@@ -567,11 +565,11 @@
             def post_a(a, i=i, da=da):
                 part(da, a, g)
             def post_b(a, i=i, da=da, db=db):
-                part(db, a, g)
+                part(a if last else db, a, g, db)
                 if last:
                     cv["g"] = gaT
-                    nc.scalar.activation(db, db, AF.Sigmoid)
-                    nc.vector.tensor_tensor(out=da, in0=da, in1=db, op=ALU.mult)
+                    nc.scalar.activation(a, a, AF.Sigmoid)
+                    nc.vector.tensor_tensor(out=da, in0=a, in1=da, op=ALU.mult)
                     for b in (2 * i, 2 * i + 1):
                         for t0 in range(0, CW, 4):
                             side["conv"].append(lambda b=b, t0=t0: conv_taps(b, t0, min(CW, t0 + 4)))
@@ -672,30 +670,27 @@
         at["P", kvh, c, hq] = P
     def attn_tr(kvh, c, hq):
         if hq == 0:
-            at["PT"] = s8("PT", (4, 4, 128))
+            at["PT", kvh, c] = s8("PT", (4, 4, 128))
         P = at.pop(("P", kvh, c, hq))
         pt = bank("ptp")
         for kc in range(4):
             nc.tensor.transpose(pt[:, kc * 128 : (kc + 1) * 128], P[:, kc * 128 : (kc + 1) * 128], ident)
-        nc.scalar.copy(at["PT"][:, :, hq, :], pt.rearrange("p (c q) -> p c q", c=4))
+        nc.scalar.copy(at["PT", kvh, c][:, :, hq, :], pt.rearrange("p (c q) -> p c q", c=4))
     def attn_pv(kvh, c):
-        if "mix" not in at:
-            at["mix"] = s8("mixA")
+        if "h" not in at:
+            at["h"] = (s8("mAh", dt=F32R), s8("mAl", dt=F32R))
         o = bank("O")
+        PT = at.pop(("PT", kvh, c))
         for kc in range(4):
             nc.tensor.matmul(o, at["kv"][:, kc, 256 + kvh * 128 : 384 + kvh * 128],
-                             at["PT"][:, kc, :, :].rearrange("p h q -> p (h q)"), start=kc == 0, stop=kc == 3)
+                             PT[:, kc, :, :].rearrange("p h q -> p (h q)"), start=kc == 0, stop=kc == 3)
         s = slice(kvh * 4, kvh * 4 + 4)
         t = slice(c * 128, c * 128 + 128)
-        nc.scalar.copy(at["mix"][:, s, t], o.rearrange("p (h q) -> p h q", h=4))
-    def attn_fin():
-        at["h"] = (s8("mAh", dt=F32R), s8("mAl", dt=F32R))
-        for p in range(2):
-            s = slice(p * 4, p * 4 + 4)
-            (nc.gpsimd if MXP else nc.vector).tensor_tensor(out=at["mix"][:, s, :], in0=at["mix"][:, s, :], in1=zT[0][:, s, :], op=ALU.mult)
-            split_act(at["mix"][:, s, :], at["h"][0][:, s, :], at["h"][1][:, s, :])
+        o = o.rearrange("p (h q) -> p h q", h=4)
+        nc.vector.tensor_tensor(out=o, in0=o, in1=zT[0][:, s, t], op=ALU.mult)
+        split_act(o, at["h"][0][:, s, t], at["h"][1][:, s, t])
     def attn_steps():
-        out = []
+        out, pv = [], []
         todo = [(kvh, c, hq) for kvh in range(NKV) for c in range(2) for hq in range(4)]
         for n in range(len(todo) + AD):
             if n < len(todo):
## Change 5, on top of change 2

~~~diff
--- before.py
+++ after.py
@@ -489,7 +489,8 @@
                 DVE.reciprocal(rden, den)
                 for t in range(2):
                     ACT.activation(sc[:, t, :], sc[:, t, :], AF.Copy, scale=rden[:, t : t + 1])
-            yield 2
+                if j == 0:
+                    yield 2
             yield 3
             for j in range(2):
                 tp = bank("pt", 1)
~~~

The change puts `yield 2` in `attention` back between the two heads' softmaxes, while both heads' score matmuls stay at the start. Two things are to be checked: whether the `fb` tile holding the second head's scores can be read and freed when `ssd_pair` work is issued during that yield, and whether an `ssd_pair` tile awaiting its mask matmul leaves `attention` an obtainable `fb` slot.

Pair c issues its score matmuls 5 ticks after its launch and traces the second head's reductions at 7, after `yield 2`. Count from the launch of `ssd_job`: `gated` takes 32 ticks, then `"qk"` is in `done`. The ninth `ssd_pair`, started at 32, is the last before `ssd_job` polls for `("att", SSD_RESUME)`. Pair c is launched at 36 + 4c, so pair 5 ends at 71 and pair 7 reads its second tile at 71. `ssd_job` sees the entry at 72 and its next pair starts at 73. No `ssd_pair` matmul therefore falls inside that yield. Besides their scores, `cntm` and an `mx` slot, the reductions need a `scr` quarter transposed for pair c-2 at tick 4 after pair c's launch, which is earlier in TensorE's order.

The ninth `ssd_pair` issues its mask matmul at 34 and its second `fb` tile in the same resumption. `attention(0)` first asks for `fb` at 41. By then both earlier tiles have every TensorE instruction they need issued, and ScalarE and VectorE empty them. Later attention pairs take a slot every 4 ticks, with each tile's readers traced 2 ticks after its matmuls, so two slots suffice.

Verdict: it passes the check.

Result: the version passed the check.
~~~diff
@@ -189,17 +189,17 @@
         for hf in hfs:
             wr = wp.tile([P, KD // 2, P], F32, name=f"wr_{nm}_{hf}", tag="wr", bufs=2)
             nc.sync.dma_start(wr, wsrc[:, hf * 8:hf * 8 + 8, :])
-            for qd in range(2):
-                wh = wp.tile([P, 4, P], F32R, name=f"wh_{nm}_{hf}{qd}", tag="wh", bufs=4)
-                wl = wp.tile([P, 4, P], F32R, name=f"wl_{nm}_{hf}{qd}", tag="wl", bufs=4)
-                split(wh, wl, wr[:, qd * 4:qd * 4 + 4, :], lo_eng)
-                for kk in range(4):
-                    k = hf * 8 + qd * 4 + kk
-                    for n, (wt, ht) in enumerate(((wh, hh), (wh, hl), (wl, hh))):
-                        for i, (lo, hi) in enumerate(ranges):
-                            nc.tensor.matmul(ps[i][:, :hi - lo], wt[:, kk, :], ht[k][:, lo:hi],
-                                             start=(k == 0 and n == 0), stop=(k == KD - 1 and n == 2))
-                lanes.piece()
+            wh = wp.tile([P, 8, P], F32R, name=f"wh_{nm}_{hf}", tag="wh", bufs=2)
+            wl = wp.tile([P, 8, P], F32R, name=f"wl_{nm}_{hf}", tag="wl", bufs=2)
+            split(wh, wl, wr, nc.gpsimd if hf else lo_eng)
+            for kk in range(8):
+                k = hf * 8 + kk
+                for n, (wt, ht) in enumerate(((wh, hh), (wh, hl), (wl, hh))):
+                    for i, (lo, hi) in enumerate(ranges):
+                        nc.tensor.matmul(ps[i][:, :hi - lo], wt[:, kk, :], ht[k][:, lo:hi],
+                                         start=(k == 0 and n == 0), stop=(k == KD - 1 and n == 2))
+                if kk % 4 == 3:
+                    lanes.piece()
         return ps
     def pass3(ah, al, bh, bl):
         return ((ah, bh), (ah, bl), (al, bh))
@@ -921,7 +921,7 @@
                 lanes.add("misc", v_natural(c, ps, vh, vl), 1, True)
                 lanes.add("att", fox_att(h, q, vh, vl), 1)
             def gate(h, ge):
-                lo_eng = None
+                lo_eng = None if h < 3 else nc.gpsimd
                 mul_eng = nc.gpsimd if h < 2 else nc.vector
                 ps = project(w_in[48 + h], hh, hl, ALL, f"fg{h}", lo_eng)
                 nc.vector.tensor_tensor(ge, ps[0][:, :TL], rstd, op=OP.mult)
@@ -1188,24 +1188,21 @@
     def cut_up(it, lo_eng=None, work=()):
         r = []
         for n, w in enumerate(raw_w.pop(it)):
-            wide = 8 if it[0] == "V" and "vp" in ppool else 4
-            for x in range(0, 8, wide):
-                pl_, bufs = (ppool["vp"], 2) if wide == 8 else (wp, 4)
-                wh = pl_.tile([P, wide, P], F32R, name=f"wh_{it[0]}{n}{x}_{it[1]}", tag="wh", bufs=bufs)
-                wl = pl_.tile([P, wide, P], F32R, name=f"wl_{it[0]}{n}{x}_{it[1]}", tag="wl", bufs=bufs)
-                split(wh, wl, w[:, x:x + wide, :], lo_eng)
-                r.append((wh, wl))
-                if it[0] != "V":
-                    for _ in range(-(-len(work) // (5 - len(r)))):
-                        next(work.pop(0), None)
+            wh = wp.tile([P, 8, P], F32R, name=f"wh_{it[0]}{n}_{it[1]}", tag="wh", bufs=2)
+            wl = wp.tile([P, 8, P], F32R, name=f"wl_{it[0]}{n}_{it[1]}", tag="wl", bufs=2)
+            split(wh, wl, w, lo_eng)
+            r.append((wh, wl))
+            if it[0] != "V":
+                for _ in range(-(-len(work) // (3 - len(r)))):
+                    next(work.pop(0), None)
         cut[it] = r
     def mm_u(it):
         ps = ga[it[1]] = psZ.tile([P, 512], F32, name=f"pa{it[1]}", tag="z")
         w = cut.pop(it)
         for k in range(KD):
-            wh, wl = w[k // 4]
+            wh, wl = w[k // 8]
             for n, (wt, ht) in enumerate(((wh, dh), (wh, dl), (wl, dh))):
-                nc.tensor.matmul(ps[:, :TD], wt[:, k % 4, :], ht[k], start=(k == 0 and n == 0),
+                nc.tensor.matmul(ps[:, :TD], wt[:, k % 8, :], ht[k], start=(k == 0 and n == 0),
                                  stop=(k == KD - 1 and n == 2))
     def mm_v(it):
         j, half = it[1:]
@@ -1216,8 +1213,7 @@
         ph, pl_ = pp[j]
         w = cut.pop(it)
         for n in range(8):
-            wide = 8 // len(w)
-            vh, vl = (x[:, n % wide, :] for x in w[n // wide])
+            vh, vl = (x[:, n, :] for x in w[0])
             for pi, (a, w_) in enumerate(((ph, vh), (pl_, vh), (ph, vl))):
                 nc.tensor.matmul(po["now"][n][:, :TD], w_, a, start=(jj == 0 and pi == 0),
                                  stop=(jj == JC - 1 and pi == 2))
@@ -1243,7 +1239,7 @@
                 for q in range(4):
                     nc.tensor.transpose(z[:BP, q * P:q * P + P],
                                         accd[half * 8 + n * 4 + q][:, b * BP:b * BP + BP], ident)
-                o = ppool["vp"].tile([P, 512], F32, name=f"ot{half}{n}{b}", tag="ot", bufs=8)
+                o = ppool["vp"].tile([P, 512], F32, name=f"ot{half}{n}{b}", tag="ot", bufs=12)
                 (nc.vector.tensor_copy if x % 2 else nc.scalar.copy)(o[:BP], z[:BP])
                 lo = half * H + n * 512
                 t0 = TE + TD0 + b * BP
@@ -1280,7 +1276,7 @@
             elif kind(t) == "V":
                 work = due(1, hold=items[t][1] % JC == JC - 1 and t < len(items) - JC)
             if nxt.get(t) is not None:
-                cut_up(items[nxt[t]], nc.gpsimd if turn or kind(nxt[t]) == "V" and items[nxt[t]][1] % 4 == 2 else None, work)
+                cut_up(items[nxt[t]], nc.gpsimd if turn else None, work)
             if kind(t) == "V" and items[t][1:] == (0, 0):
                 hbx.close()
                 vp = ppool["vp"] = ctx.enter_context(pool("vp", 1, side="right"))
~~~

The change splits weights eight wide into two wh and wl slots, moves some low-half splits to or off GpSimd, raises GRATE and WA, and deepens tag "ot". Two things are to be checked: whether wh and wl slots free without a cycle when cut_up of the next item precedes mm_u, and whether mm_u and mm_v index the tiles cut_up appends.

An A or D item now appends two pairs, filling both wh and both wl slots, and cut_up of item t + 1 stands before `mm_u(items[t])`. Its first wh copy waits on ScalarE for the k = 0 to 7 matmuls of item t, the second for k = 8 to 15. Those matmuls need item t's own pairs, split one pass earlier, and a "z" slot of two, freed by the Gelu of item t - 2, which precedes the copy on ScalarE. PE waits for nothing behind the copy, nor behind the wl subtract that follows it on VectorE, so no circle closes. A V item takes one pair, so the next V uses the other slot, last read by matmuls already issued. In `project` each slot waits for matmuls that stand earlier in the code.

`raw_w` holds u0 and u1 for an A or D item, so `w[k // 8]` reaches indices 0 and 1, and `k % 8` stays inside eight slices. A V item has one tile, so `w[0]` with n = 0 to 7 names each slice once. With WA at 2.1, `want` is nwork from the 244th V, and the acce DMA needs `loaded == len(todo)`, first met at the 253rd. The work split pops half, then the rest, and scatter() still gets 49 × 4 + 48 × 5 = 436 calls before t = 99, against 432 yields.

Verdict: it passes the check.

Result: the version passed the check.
______
-- What to work on --
What lines above contain the string "precedes"? Copy all of them.

-- Solution for this task --
The change splits weights eight wide into two wh and wl slots, moves some low-half splits to or off GpSimd, raises GRATE and WA, and deepens tag "ot". Two things are to be checked: whether wh and wl slots free without a cycle when cut_up of the next item precedes mm_u, and whether mm_u and mm_v index the tiles cut_up appends.
An A or D item now appends two pairs, filling both wh and both wl slots, and cut_up of item t + 1 stands before `mm_u(items[t])`. Its first wh copy waits on ScalarE for the k = 0 to 7 matmuls of item t, the second for k = 8 to 15. Those matmuls need item t's own pairs, split one pass earlier, and a "z" slot of two, freed by the Gelu of item t - 2, which precedes the copy on ScalarE. PE waits for nothing behind the copy, nor behind the wl subtract that follows it on VectorE, so no circle closes. A V item takes one pair, so the next V uses the other slot, last read by matmuls already issued. In `project` each slot waits for matmuls that stand earlier in the code.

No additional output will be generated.